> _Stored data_
= Beginning of Section =
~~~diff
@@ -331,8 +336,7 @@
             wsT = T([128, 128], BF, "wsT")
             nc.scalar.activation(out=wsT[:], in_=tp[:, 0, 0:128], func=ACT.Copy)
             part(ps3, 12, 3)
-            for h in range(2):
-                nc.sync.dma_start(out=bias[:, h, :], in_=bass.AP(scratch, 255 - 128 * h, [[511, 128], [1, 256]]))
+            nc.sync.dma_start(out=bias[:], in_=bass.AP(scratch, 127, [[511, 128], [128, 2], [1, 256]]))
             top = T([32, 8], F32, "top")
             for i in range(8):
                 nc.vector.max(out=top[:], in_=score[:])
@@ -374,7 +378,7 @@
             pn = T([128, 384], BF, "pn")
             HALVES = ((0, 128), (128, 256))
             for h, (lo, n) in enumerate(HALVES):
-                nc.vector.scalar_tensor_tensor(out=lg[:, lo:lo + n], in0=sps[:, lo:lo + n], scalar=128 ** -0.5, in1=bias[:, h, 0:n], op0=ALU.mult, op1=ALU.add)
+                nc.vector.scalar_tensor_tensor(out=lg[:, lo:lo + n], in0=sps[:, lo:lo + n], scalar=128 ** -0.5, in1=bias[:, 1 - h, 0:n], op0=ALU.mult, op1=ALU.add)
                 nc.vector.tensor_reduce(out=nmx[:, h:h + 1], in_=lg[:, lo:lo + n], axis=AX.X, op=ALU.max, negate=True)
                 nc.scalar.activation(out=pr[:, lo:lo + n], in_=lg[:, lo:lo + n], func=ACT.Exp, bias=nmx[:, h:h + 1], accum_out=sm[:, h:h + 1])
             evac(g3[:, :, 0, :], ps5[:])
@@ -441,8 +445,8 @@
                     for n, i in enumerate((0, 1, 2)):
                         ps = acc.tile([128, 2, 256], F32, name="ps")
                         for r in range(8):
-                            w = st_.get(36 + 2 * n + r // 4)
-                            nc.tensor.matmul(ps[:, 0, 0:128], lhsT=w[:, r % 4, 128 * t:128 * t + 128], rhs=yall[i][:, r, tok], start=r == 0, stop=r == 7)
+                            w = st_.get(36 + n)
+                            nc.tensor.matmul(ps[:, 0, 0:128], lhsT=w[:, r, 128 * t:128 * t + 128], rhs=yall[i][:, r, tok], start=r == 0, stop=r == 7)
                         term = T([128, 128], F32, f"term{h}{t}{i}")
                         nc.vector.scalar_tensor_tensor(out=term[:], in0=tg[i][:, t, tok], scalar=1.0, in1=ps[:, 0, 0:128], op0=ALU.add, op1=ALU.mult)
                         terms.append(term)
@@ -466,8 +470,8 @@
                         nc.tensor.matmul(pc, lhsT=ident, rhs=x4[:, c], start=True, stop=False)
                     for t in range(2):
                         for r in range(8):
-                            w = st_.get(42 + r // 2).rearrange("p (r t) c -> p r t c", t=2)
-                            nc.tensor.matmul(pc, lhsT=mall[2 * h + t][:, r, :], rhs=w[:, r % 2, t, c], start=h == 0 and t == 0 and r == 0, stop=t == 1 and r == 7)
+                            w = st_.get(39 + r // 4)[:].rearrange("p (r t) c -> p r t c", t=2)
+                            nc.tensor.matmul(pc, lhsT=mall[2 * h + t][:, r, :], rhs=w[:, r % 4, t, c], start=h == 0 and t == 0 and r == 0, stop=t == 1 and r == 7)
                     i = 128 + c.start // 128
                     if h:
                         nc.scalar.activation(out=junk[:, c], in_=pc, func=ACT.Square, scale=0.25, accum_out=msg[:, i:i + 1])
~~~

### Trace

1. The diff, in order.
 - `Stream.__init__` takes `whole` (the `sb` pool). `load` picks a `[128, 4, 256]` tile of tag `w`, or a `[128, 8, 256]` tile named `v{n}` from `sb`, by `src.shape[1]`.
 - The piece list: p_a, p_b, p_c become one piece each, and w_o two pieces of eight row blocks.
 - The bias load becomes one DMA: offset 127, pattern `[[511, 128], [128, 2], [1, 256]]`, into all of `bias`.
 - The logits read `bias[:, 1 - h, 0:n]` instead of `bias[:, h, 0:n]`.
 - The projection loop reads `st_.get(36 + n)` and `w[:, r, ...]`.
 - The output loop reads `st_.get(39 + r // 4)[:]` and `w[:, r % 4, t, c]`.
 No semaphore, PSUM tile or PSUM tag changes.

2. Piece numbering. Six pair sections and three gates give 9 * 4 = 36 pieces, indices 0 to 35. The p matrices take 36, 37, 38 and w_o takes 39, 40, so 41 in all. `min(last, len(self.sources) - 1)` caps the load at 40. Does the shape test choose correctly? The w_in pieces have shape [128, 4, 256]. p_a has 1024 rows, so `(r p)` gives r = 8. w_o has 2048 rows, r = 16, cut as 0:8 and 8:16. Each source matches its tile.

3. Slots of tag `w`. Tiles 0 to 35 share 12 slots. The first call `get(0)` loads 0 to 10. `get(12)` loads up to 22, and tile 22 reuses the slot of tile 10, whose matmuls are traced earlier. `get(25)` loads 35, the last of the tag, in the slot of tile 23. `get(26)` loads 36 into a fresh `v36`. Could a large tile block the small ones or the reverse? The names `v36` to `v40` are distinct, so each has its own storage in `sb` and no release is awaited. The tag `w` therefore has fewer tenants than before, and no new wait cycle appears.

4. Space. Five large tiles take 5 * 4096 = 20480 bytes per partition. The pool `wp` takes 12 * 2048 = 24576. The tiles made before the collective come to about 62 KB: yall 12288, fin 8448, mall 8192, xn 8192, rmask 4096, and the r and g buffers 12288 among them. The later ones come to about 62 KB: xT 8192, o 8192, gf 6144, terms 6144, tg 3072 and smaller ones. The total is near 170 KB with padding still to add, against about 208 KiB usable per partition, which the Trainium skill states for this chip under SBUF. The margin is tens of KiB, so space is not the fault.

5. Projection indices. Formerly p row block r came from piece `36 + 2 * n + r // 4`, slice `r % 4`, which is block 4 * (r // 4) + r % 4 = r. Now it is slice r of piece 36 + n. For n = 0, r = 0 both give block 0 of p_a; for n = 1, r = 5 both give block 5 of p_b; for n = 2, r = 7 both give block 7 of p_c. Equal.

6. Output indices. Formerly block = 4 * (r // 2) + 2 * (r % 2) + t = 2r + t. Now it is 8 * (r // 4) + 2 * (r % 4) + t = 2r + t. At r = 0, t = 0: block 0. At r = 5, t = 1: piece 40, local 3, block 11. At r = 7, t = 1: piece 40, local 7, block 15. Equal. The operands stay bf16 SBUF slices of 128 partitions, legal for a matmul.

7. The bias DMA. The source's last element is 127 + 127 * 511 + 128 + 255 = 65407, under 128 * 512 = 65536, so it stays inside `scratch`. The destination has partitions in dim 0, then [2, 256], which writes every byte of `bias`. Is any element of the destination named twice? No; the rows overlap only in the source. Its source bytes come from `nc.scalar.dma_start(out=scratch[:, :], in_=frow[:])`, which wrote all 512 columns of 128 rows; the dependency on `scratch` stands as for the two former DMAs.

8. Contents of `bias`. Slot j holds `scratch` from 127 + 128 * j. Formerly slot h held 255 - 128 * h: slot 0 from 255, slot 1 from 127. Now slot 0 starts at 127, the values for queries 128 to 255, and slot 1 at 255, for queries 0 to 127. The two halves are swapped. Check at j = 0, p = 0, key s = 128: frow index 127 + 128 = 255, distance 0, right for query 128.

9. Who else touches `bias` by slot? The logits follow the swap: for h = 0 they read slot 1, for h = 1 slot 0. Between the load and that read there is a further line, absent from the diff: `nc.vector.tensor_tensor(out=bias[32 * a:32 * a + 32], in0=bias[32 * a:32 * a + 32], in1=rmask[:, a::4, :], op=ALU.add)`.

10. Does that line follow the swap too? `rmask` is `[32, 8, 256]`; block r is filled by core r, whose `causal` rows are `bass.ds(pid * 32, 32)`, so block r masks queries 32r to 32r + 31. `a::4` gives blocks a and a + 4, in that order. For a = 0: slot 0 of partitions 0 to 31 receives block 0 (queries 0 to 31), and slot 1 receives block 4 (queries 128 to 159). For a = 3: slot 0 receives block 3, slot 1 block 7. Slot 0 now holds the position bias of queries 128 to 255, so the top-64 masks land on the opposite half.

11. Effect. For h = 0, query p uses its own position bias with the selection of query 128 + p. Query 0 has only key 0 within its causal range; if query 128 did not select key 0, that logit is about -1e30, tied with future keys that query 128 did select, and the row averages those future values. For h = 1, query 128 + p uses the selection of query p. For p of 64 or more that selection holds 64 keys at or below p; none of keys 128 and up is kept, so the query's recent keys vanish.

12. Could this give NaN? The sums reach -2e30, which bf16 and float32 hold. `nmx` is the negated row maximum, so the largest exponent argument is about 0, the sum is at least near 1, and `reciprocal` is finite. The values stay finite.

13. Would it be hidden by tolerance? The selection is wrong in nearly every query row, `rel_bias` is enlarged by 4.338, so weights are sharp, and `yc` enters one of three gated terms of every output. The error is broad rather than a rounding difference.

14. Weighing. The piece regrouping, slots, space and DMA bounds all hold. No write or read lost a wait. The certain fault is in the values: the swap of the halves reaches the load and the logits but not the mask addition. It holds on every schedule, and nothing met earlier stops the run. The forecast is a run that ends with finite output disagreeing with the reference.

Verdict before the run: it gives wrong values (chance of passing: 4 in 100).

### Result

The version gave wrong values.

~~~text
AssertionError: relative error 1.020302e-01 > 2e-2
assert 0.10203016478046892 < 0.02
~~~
= End of Section =
> _Exercise description_
Looking at the entries above, can you reproduce exactly the lines from the one that holds "- The bias load" through the one that holds "No semaphore, PSUM tile or PSUM tag changes.", and only those?

> _Response to the exercise_
 - The bias load becomes one DMA: offset 127, pattern `[[511, 128], [128, 2], [1, 256]]`, into all of `bias`.
 - The logits read `bias[:, 1 - h, 0:n]` instead of `bias[:, h, 0:n]`.
 - The projection loop reads `st_.get(36 + n)` and `w[:, r, ...]`.
 - The output loop reads `st_.get(39 + r // 4)[:]` and `w[:, r % 4, t, c]`.
 No semaphore, PSUM tile or PSUM tag changes.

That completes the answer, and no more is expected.